(DATA EXTRACTS)
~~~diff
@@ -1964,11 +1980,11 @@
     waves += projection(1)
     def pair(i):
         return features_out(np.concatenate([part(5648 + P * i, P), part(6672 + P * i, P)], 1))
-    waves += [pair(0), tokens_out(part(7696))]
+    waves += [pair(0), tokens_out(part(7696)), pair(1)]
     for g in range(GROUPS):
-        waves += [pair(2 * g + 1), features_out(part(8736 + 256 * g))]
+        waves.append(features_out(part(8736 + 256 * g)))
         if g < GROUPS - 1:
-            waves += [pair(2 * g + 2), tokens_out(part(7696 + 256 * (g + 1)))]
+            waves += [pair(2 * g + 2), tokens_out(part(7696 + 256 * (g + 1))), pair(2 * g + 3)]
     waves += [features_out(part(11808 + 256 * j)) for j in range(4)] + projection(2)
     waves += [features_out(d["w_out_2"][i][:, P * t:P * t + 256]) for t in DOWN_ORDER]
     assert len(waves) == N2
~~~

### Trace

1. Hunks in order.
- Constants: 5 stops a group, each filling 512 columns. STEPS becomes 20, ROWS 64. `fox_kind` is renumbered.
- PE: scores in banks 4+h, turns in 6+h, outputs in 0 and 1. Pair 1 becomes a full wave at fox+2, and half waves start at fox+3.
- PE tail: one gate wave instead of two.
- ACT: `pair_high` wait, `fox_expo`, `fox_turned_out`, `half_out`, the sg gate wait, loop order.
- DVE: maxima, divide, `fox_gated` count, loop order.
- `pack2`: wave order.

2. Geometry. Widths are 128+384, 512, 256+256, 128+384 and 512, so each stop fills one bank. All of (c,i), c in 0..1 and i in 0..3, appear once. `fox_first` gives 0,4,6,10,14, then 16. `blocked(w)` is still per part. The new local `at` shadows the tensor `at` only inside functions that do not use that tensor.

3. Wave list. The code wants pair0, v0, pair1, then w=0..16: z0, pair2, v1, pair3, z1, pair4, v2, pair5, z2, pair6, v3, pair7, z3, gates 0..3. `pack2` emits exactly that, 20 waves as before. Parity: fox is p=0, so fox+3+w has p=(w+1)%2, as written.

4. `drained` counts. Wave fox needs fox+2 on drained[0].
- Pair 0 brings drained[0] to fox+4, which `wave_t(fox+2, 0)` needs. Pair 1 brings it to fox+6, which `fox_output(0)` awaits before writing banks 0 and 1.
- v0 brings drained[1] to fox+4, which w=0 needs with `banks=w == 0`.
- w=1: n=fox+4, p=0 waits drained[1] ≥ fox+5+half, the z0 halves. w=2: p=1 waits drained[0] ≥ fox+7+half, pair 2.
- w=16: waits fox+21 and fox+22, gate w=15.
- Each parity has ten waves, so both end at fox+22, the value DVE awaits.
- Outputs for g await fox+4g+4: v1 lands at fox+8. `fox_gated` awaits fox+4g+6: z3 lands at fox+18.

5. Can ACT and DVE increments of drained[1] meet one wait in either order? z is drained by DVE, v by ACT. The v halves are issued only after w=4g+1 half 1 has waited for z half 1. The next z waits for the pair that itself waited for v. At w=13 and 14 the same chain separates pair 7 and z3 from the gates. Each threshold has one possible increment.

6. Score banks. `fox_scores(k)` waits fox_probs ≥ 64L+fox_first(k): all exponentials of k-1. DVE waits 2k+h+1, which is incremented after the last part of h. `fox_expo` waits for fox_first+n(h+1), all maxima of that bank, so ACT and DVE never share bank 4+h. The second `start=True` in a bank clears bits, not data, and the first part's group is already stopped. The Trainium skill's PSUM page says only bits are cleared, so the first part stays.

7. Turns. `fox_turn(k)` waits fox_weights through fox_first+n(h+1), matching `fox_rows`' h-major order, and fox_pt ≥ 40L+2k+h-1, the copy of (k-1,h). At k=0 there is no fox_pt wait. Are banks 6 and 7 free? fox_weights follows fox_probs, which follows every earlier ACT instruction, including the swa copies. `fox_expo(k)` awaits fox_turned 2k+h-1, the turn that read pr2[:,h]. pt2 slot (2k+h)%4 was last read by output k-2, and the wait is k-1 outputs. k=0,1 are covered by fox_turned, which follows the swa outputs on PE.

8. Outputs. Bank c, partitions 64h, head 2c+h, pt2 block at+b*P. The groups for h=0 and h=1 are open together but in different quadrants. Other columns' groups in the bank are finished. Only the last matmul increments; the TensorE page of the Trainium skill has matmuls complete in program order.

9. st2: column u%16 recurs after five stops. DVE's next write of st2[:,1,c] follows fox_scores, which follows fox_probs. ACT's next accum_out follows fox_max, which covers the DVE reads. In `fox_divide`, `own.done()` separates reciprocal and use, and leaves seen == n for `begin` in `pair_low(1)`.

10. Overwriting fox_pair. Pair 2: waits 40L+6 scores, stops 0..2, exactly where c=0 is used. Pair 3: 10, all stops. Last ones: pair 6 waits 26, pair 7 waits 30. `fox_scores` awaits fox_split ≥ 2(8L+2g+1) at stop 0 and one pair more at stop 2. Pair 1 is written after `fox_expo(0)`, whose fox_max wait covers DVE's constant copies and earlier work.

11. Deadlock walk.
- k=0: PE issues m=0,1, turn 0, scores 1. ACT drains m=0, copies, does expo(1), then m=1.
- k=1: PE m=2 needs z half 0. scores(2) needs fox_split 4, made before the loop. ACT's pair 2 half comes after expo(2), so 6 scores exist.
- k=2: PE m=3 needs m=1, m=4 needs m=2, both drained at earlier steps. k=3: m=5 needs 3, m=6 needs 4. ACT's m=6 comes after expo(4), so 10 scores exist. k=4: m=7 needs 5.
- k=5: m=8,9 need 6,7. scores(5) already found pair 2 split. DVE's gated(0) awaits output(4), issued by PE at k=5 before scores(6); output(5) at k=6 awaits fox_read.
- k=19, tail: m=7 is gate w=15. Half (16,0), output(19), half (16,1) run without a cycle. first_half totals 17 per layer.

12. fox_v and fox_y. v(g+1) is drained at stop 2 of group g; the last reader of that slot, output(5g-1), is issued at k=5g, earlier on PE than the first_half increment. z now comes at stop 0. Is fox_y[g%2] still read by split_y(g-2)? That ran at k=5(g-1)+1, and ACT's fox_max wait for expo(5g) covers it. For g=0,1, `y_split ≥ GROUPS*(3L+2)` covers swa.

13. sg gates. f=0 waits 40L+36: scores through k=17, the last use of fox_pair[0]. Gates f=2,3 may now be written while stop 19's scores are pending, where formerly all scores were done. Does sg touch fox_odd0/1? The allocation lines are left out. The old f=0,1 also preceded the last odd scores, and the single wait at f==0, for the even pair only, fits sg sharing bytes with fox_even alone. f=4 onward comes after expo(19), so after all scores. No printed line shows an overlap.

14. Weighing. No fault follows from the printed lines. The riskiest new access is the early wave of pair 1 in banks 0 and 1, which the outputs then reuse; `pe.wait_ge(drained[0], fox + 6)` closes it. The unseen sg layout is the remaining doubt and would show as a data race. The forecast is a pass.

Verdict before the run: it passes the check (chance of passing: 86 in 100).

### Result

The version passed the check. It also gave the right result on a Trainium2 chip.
(End DATA EXTRACTS)
WHAT YOU ARE ASKED TO DO »
All entries above should be duplicated exactly, none omitted.

REPLY »
~~~diff
@@ -1964,11 +1980,11 @@
     waves += projection(1)
     def pair(i):
         return features_out(np.concatenate([part(5648 + P * i, P), part(6672 + P * i, P)], 1))
-    waves += [pair(0), tokens_out(part(7696))]
+    waves += [pair(0), tokens_out(part(7696)), pair(1)]
     for g in range(GROUPS):
-        waves += [pair(2 * g + 1), features_out(part(8736 + 256 * g))]
+        waves.append(features_out(part(8736 + 256 * g)))
         if g < GROUPS - 1:
-            waves += [pair(2 * g + 2), tokens_out(part(7696 + 256 * (g + 1)))]
+            waves += [pair(2 * g + 2), tokens_out(part(7696 + 256 * (g + 1))), pair(2 * g + 3)]
     waves += [features_out(part(11808 + 256 * j)) for j in range(4)] + projection(2)
     waves += [features_out(d["w_out_2"][i][:, P * t:P * t + 256]) for t in DOWN_ORDER]
     assert len(waves) == N2
~~~

### Trace

1. Hunks in order.
- Constants: 5 stops a group, each filling 512 columns. STEPS becomes 20, ROWS 64. `fox_kind` is renumbered.
- PE: scores in banks 4+h, turns in 6+h, outputs in 0 and 1. Pair 1 becomes a full wave at fox+2, and half waves start at fox+3.
- PE tail: one gate wave instead of two.
- ACT: `pair_high` wait, `fox_expo`, `fox_turned_out`, `half_out`, the sg gate wait, loop order.
- DVE: maxima, divide, `fox_gated` count, loop order.
- `pack2`: wave order.

2. Geometry. Widths are 128+384, 512, 256+256, 128+384 and 512, so each stop fills one bank. All of (c,i), c in 0..1 and i in 0..3, appear once. `fox_first` gives 0,4,6,10,14, then 16. `blocked(w)` is still per part. The new local `at` shadows the tensor `at` only inside functions that do not use that tensor.

3. Wave list. The code wants pair0, v0, pair1, then w=0..16: z0, pair2, v1, pair3, z1, pair4, v2, pair5, z2, pair6, v3, pair7, z3, gates 0..3. `pack2` emits exactly that, 20 waves as before. Parity: fox is p=0, so fox+3+w has p=(w+1)%2, as written.

4. `drained` counts. Wave fox needs fox+2 on drained[0].
- Pair 0 brings drained[0] to fox+4, which `wave_t(fox+2, 0)` needs. Pair 1 brings it to fox+6, which `fox_output(0)` awaits before writing banks 0 and 1.
- v0 brings drained[1] to fox+4, which w=0 needs with `banks=w == 0`.
- w=1: n=fox+4, p=0 waits drained[1] ≥ fox+5+half, the z0 halves. w=2: p=1 waits drained[0] ≥ fox+7+half, pair 2.
- w=16: waits fox+21 and fox+22, gate w=15.
- Each parity has ten waves, so both end at fox+22, the value DVE awaits.
- Outputs for g await fox+4g+4: v1 lands at fox+8. `fox_gated` awaits fox+4g+6: z3 lands at fox+18.

5. Can ACT and DVE increments of drained[1] meet one wait in either order? z is drained by DVE, v by ACT. The v halves are issued only after w=4g+1 half 1 has waited for z half 1. The next z waits for the pair that itself waited for v. At w=13 and 14 the same chain separates pair 7 and z3 from the gates. Each threshold has one possible increment.

6. Score banks. `fox_scores(k)` waits fox_probs ≥ 64L+fox_first(k): all exponentials of k-1. DVE waits 2k+h+1, which is incremented after the last part of h. `fox_expo` waits for fox_first+n(h+1), all maxima of that bank, so ACT and DVE never share bank 4+h. The second `start=True` in a bank clears bits, not data, and the first part's group is already stopped. The Trainium skill's PSUM page says only bits are cleared, so the first part stays.

7. Turns. `fox_turn(k)` waits fox_weights through fox_first+n(h+1), matching `fox_rows`' h-major order, and fox_pt ≥ 40L+2k+h-1, the copy of (k-1,h). At k=0 there is no fox_pt wait. Are banks 6 and 7 free? fox_weights follows fox_probs, which follows every earlier ACT instruction, including the swa copies. `fox_expo(k)` awaits fox_turned 2k+h-1, the turn that read pr2[:,h]. pt2 slot (2k+h)%4 was last read by output k-2, and the wait is k-1 outputs. k=0,1 are covered by fox_turned, which follows the swa outputs on PE.

8. Outputs. Bank c, partitions 64h, head 2c+h, pt2 block at+b*P. The groups for h=0 and h=1 are open together but in different quadrants. Other columns' groups in the bank are finished. Only the last matmul increments; the TensorE page of the Trainium skill has matmuls complete in program order.

9. st2: column u%16 recurs after five stops. DVE's next write of st2[:,1,c] follows fox_scores, which follows fox_probs. ACT's next accum_out follows fox_max, which covers the DVE reads. In `fox_divide`, `own.done()` separates reciprocal and use, and leaves seen == n for `begin` in `pair_low(1)`.

10. Overwriting fox_pair. Pair 2: waits 40L+6 scores, stops 0..2, exactly where c=0 is used. Pair 3: 10, all stops. Last ones: pair 6 waits 26, pair 7 waits 30. `fox_scores` awaits fox_split ≥ 2(8L+2g+1) at stop 0 and one pair more at stop 2. Pair 1 is written after `fox_expo(0)`, whose fox_max wait covers DVE's constant copies and earlier work.

11. Deadlock walk.
- k=0: PE issues m=0,1, turn 0, scores 1. ACT drains m=0, copies, does expo(1), then m=1.
- k=1: PE m=2 needs z half 0. scores(2) needs fox_split 4, made before the loop. ACT's pair 2 half comes after expo(2), so 6 scores exist.
- k=2: PE m=3 needs m=1, m=4 needs m=2, both drained at earlier steps. k=3: m=5 needs 3, m=6 needs 4. ACT's m=6 comes after expo(4), so 10 scores exist. k=4: m=7 needs 5.
- k=5: m=8,9 need 6,7. scores(5) already found pair 2 split. DVE's gated(0) awaits output(4), issued by PE at k=5 before scores(6); output(5) at k=6 awaits fox_read.
- k=19, tail: m=7 is gate w=15. Half (16,0), output(19), half (16,1) run without a cycle. first_half totals 17 per layer.

12. fox_v and fox_y. v(g+1) is drained at stop 2 of group g; the last reader of that slot, output(5g-1), is issued at k=5g, earlier on PE than the first_half increment. z now comes at stop 0. Is fox_y[g%2] still read by split_y(g-2)? That ran at k=5(g-1)+1, and ACT's fox_max wait for expo(5g) covers it. For g=0,1, `y_split ≥ GROUPS*(3L+2)` covers swa.

13. sg gates. f=0 waits 40L+36: scores through k=17, the last use of fox_pair[0]. Gates f=2,3 may now be written while stop 19's scores are pending, where formerly all scores were done. Does sg touch fox_odd0/1? The allocation lines are left out. The old f=0,1 also preceded the last odd scores, and the single wait at f==0, for the even pair only, fits sg sharing bytes with fox_even alone. f=4 onward comes after expo(19), so after all scores. No printed line shows an overlap.

14. Weighing. No fault follows from the printed lines. The riskiest new access is the early wave of pair 1 in banks 0 and 1, which the outputs then reuse; `pe.wait_ge(drained[0], fox + 6)` closes it. The unseen sg layout is the remaining doubt and would show as a data race. The forecast is a pass.

Verdict before the run: it passes the check (chance of passing: 86 in 100).

### Result

The version passed the check. It also gave the right result on a Trainium2 chip.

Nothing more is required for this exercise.